◆ Dataset excerpts:
##########

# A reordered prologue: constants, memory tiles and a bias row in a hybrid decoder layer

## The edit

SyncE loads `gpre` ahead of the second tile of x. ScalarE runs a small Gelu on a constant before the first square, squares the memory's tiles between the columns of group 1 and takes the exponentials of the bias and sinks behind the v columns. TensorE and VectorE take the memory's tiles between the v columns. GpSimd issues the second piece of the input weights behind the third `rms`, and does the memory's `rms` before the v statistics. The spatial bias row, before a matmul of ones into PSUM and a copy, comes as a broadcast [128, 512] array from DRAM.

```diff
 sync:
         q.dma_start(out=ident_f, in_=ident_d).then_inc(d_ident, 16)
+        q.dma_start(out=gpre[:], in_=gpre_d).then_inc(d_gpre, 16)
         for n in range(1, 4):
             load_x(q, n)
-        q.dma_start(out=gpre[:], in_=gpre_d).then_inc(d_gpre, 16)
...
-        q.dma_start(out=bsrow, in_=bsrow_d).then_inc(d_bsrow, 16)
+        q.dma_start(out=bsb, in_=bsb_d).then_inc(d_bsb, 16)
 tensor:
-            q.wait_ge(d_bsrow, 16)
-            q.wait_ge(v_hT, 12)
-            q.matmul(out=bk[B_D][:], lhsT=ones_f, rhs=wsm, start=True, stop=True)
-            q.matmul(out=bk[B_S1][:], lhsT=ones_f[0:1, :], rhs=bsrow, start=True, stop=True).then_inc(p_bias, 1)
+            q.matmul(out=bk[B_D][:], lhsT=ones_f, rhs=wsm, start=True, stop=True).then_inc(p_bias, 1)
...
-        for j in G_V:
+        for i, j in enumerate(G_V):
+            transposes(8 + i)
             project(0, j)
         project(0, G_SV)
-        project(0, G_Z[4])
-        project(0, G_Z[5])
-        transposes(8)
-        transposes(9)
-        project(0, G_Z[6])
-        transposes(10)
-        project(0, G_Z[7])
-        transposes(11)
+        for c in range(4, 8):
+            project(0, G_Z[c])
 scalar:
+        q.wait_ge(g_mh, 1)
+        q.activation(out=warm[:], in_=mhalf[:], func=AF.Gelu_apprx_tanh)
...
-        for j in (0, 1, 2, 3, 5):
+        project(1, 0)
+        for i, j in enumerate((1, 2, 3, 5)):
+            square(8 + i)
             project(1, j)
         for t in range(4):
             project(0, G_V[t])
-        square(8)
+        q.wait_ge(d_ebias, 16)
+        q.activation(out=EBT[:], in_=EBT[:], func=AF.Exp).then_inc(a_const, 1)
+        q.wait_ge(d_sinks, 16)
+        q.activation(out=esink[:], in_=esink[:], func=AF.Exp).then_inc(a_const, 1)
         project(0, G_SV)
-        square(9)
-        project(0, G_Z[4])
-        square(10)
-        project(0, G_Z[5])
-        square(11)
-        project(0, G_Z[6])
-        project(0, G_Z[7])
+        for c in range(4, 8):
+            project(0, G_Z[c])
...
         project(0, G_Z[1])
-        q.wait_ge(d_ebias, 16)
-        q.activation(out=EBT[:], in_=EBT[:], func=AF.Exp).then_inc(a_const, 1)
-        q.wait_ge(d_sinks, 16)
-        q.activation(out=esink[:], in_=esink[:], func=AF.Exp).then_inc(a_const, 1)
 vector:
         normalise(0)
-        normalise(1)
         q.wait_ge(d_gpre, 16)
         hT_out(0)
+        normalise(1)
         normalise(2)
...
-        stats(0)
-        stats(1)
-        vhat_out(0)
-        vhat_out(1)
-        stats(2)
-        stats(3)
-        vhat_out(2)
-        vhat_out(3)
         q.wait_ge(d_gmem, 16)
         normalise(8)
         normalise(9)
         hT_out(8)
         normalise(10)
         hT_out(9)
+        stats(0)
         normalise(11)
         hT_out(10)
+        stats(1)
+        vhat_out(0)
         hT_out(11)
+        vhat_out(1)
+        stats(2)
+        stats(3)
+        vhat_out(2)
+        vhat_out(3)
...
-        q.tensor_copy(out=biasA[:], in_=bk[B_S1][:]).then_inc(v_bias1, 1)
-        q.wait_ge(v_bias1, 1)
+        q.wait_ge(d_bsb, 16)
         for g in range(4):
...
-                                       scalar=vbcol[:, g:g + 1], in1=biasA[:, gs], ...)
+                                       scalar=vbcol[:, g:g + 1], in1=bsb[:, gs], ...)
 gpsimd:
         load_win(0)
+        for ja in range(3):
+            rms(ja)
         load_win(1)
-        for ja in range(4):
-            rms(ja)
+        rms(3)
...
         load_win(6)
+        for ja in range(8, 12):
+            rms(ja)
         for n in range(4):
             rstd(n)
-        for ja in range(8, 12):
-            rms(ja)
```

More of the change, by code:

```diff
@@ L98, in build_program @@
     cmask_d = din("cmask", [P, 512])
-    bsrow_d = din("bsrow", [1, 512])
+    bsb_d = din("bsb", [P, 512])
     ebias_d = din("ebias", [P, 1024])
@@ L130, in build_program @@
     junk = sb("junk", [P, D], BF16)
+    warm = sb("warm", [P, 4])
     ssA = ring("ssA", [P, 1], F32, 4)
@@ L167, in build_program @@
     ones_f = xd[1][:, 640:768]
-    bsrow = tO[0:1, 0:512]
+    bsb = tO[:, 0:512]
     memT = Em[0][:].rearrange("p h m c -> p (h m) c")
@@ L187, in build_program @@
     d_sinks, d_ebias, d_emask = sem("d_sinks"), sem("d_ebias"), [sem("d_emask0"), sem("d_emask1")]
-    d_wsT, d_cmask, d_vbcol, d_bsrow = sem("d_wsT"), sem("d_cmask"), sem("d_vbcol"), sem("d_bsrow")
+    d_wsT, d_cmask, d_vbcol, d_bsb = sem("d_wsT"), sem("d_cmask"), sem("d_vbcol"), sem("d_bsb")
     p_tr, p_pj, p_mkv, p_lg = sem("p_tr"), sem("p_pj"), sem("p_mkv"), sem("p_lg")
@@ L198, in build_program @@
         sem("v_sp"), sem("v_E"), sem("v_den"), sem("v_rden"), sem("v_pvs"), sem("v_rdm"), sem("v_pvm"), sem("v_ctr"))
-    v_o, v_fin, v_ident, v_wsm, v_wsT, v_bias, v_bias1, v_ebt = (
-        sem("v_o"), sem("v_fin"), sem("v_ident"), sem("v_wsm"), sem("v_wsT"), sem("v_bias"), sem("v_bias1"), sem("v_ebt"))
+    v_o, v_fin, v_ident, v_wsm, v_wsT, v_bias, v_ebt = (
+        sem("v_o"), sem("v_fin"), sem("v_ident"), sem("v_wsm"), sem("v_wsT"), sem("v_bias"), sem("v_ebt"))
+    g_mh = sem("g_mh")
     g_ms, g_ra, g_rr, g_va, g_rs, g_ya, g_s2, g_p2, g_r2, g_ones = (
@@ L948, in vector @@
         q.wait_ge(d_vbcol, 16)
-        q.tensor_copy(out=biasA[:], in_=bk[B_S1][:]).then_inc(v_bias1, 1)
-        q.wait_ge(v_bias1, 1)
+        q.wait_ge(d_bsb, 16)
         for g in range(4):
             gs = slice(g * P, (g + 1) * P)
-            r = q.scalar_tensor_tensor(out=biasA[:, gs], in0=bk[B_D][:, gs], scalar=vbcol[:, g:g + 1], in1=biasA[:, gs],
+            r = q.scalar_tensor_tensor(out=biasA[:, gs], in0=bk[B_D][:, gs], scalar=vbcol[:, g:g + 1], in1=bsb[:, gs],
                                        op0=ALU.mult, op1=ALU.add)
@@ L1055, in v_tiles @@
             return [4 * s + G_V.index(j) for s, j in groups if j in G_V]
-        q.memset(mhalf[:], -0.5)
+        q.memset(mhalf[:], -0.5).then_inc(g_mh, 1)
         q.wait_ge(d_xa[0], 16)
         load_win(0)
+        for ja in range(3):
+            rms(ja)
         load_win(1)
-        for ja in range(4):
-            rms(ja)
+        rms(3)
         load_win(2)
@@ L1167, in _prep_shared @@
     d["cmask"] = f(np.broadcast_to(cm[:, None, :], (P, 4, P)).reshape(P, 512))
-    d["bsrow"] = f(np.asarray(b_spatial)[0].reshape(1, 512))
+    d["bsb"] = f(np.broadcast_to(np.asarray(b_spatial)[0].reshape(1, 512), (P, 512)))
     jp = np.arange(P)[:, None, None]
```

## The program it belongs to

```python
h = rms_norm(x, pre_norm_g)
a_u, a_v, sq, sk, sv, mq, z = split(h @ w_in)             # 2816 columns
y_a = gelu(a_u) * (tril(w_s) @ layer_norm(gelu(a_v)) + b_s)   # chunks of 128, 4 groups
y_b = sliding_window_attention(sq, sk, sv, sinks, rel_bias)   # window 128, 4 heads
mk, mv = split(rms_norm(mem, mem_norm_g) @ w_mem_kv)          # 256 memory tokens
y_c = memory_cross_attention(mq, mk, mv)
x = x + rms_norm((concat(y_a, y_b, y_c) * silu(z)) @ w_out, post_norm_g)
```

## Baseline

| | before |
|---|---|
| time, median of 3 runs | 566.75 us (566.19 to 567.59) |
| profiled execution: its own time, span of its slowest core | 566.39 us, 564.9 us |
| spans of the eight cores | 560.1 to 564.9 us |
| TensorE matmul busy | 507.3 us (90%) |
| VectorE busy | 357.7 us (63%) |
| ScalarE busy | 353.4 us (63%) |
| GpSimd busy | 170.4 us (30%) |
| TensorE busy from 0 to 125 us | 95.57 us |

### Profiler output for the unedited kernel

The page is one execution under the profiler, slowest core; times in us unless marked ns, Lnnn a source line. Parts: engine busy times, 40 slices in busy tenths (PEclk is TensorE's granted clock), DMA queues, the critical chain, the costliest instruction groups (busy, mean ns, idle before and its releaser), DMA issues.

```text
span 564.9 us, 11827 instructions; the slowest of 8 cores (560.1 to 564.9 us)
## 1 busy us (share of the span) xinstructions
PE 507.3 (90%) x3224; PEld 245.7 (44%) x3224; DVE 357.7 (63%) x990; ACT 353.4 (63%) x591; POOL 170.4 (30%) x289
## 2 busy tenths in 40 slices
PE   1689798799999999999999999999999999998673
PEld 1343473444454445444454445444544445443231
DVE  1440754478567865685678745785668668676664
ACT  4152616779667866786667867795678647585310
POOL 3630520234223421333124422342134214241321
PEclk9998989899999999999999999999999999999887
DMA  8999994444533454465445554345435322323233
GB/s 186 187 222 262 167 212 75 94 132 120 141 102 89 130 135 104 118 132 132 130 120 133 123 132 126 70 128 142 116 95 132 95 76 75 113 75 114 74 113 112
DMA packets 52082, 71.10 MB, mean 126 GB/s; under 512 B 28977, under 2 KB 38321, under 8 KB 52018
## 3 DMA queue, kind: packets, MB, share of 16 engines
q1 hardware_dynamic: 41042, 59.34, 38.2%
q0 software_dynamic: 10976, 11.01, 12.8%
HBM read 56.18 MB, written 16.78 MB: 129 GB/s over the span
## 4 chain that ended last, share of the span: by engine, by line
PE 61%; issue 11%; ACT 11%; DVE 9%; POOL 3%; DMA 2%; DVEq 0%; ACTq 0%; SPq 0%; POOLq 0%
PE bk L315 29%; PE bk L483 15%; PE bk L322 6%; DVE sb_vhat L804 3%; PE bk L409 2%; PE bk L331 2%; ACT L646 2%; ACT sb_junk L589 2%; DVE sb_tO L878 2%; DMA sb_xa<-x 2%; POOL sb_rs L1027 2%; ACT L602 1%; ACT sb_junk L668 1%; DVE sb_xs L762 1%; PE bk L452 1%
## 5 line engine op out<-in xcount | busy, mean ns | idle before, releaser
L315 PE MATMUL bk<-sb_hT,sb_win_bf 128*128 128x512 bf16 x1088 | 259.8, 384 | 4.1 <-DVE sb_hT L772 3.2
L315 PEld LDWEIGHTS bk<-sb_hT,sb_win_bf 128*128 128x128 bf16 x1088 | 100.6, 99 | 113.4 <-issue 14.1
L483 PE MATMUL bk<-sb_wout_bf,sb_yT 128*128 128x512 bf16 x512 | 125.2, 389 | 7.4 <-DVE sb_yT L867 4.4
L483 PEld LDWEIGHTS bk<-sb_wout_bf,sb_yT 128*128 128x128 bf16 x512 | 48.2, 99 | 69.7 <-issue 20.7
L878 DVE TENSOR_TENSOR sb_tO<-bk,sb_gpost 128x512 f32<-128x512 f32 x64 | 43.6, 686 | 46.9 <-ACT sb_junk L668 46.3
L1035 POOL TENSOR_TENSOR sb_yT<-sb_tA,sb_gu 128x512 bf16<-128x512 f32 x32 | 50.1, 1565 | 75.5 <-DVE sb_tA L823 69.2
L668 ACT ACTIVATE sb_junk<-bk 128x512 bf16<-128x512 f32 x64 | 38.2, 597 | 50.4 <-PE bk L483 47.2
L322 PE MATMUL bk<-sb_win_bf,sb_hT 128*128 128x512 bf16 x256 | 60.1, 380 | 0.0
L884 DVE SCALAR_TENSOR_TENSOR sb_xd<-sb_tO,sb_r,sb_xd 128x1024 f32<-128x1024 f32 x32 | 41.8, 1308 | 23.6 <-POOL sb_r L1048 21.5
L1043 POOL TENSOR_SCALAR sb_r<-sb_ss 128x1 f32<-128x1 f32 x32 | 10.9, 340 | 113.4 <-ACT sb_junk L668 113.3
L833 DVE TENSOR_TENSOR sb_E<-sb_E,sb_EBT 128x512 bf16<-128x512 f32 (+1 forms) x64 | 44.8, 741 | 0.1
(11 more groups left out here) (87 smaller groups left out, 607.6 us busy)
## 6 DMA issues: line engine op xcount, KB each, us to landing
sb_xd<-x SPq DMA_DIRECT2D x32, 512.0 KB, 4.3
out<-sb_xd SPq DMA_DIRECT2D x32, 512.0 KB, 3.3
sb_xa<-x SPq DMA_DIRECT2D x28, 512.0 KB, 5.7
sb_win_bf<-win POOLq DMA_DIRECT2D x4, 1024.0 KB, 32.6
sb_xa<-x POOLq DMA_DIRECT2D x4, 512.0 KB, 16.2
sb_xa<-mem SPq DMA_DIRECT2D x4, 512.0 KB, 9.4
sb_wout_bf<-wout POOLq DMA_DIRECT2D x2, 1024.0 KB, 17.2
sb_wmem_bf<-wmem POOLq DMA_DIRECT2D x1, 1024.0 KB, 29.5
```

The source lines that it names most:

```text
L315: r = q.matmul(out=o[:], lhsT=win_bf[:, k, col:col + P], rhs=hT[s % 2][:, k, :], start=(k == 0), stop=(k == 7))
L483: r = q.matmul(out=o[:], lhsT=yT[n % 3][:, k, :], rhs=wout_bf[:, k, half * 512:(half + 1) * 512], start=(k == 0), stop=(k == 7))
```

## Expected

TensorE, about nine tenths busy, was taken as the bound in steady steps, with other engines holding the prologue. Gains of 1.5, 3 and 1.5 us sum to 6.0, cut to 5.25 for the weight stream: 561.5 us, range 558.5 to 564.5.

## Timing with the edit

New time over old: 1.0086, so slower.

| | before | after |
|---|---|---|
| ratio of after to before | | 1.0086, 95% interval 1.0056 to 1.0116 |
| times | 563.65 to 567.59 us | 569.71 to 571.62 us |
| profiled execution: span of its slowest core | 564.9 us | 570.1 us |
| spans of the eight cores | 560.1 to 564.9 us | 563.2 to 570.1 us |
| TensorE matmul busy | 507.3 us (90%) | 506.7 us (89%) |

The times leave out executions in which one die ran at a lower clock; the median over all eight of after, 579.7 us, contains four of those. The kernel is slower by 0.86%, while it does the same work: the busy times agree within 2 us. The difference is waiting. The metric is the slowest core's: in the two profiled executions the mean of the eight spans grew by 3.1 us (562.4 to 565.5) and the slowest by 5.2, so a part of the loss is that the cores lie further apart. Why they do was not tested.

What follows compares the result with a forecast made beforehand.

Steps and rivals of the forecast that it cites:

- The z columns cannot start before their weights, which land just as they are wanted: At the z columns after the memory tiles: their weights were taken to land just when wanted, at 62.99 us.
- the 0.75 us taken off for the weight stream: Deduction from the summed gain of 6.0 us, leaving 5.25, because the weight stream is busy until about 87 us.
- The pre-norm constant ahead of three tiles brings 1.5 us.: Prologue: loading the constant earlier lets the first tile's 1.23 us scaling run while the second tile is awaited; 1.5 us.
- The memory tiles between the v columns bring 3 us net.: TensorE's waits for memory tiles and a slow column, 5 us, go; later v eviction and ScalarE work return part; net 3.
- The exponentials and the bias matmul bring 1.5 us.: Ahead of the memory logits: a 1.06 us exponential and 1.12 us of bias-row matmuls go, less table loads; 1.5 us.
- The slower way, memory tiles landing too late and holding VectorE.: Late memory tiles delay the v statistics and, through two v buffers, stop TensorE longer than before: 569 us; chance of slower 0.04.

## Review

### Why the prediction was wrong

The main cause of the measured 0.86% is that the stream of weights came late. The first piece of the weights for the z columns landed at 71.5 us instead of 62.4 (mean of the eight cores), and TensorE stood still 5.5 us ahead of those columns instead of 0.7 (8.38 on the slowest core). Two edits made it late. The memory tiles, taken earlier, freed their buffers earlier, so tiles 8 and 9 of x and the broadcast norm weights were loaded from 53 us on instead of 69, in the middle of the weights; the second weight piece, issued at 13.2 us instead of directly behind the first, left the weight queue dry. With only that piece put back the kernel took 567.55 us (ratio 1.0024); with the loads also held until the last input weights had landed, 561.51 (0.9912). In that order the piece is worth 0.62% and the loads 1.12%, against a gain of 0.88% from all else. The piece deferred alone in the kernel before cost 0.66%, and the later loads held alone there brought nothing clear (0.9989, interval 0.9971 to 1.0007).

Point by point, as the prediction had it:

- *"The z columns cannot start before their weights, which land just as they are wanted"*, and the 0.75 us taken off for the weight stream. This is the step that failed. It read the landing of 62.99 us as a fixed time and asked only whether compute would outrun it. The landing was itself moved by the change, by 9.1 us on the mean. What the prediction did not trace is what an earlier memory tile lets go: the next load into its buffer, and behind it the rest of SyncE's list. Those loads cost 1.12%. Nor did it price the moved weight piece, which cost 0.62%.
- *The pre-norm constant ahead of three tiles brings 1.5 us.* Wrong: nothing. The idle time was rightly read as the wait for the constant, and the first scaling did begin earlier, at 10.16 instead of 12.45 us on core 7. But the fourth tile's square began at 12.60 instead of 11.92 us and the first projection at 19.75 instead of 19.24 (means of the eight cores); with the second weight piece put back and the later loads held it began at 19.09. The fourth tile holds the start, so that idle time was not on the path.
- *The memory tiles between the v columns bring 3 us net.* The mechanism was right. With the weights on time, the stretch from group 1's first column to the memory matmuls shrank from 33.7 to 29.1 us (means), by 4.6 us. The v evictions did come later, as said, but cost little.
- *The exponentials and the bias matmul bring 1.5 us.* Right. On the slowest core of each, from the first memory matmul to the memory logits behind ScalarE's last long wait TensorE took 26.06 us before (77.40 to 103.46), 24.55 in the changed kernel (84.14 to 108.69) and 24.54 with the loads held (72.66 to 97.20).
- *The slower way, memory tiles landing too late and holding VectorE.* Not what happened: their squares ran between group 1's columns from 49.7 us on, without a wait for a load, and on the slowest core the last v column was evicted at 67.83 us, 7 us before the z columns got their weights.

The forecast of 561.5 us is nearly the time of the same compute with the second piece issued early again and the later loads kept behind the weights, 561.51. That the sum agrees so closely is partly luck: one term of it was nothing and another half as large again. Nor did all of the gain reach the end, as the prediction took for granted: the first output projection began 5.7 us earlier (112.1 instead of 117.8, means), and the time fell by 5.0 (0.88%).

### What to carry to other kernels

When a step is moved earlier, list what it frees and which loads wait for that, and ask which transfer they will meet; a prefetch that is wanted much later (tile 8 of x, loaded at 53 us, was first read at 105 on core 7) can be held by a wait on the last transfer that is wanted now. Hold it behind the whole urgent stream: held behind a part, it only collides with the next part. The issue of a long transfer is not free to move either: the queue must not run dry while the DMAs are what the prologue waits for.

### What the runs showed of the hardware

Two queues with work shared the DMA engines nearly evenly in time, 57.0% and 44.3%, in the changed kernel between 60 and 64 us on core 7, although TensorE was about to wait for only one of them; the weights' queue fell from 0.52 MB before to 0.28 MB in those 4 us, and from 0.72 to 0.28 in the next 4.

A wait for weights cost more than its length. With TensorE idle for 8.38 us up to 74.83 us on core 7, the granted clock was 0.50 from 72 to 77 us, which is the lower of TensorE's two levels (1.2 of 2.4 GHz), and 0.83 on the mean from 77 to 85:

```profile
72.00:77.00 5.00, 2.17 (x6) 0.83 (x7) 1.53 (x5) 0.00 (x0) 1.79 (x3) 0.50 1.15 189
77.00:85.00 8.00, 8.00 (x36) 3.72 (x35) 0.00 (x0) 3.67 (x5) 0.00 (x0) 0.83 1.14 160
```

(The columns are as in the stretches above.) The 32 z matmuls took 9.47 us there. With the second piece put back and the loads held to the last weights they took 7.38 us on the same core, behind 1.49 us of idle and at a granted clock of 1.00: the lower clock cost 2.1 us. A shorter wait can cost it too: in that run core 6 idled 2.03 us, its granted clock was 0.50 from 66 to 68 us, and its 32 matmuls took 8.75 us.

##########

Scan the material above for lines holding the string "releaser" and copy those lines.

The page is one execution under the profiler, slowest core; times in us unless marked ns, Lnnn a source line. Parts: engine busy times, 40 slices in busy tenths (PEclk is TensorE's granted clock), DMA queues, the critical chain, the costliest instruction groups (busy, mean ns, idle before and its releaser), DMA issues.
## 5 line engine op out<-in xcount | busy, mean ns | idle before, releaser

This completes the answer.